WHAT THE TASK ASKS
Everything from the line containing "- ACT: layer-1" through the line containing "sums to 2+1+1+1+2+2+2+3+2" should be repeated exactly, and nothing else from the data.
━━ INFORMATION
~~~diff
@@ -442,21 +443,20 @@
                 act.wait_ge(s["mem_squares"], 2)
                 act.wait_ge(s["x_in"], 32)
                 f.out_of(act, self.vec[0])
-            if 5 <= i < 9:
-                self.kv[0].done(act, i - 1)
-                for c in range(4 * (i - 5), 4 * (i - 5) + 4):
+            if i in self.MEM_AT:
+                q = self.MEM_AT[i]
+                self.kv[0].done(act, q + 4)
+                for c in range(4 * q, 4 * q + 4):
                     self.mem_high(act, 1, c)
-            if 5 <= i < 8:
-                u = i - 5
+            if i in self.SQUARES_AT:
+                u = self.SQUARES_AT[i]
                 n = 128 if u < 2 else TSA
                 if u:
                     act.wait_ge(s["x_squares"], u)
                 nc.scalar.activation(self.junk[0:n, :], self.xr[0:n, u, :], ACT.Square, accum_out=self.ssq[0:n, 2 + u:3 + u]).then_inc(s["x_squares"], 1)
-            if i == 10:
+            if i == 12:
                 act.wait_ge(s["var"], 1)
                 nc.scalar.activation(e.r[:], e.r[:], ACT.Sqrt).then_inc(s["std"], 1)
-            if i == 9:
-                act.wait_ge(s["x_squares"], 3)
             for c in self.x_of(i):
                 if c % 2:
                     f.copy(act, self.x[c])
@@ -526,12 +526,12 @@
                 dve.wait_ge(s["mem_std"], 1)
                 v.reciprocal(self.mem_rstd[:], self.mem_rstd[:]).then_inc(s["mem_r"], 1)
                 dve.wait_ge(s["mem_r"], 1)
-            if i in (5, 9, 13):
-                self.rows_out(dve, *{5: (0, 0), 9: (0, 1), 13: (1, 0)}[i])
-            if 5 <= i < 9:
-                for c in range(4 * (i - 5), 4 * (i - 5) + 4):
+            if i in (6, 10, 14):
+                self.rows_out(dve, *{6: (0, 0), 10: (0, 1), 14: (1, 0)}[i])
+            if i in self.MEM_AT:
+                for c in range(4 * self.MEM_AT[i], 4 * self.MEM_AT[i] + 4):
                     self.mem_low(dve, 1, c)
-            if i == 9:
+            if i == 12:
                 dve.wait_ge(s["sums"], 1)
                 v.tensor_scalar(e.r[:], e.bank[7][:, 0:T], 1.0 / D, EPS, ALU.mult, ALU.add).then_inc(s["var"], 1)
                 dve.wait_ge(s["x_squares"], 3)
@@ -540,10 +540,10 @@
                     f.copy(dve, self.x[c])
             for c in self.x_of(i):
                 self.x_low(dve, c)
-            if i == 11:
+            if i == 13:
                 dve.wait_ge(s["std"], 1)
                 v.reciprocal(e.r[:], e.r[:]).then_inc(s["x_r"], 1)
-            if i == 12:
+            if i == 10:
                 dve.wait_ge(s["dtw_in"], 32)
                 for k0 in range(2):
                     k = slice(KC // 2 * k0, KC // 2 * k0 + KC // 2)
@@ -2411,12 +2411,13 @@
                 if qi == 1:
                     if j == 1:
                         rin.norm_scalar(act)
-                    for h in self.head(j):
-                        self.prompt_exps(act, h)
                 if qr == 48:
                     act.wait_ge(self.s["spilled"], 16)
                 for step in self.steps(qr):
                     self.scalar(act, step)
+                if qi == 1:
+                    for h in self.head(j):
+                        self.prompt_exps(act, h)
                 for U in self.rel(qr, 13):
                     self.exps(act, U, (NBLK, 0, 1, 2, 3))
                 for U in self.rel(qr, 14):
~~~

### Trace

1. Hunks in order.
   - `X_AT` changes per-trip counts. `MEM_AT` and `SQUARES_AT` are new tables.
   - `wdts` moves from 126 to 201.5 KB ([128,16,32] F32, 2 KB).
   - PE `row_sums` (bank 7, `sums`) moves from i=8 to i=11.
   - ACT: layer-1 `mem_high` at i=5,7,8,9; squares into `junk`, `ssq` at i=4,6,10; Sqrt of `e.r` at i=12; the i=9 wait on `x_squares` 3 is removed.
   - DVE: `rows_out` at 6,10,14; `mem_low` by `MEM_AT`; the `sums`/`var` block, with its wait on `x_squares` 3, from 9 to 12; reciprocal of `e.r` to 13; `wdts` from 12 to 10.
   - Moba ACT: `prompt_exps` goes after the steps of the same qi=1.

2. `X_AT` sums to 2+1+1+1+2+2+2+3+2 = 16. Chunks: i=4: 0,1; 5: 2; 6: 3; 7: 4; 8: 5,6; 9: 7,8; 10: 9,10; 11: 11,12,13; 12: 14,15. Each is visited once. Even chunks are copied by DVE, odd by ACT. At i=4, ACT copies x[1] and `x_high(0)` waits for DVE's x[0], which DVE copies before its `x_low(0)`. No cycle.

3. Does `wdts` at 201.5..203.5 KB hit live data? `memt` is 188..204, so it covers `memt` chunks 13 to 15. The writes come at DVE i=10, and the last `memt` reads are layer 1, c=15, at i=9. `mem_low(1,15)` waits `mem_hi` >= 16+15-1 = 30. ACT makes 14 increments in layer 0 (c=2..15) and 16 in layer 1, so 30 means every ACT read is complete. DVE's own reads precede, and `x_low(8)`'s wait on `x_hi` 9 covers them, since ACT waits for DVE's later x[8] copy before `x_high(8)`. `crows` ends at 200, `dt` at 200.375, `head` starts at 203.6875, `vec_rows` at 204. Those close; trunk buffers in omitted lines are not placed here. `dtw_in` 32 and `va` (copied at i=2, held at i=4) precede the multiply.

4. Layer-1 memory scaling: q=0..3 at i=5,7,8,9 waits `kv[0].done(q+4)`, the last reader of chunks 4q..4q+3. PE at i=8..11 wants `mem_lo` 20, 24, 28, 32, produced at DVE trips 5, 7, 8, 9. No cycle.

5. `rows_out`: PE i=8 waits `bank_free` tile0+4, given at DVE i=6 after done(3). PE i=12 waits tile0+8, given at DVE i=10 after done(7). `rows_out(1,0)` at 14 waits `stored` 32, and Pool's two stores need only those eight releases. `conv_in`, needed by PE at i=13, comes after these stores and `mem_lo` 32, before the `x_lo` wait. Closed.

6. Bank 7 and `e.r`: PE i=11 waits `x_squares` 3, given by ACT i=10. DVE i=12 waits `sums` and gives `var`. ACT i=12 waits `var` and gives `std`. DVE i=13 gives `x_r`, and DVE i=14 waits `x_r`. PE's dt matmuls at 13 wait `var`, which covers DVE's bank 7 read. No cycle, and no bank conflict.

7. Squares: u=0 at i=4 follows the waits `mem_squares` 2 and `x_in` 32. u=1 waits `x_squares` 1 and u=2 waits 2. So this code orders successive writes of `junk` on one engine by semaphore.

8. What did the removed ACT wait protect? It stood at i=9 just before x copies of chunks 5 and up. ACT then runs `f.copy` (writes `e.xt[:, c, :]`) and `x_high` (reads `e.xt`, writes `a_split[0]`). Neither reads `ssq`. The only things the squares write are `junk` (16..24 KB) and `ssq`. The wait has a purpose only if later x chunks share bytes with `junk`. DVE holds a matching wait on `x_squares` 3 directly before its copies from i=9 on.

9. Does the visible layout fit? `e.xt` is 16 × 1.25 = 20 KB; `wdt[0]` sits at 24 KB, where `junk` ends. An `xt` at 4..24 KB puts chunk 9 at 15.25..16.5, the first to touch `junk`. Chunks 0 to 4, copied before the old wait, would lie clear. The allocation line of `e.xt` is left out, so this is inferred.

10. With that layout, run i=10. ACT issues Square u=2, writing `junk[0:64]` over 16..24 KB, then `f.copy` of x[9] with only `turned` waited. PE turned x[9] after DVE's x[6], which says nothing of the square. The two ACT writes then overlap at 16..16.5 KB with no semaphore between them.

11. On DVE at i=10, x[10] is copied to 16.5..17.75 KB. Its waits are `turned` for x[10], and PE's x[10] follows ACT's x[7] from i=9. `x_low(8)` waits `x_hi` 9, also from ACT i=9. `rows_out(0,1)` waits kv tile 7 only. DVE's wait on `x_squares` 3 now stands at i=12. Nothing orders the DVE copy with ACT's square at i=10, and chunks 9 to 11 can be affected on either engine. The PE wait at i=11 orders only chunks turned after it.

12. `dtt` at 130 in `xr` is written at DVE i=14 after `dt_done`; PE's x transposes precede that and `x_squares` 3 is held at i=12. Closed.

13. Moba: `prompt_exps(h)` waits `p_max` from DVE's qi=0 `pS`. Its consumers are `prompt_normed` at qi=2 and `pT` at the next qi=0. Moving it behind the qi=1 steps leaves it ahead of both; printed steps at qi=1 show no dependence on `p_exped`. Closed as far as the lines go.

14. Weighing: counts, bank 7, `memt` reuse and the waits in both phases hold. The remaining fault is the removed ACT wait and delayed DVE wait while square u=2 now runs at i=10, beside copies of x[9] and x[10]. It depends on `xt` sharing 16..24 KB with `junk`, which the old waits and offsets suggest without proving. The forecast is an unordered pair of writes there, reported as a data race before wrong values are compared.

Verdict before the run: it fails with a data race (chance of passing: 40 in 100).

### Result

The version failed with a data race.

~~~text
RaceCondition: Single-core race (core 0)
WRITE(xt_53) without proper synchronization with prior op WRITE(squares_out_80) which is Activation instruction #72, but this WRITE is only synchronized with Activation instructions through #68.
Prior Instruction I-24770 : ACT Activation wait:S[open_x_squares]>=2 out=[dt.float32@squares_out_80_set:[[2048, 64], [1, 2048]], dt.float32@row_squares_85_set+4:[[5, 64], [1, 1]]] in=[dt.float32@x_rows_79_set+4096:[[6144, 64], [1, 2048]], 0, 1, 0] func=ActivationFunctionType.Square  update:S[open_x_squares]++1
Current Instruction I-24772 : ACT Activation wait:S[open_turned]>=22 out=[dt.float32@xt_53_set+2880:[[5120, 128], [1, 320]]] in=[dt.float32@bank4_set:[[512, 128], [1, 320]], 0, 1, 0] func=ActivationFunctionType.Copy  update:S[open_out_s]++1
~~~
━━━━
ANSWER BOX
   - ACT: layer-1 `mem_high` at i=5,7,8,9; squares into `junk`, `ssq` at i=4,6,10; Sqrt of `e.r` at i=12; the i=9 wait on `x_squares` 3 is removed.
   - DVE: `rows_out` at 6,10,14; `mem_low` by `MEM_AT`; the `sums`/`var` block, with its wait on `x_squares` 3, from 9 to 12; reciprocal of `e.r` to 13; `wdts` from 12 to 10.
   - Moba ACT: `prompt_exps` goes after the steps of the same qi=1.

2. `X_AT` sums to 2+1+1+1+2+2+2+3+2 = 16. Chunks: i=4: 0,1; 5: 2; 6: 3; 7: 4; 8: 5,6; 9: 7,8; 10: 9,10; 11: 11,12,13; 12: 14,15. Each is visited once. Even chunks are copied by DVE, odd by ACT. At i=4, ACT copies x[1] and `x_high(0)` waits for DVE's x[0], which DVE copies before its `x_low(0)`. No cycle.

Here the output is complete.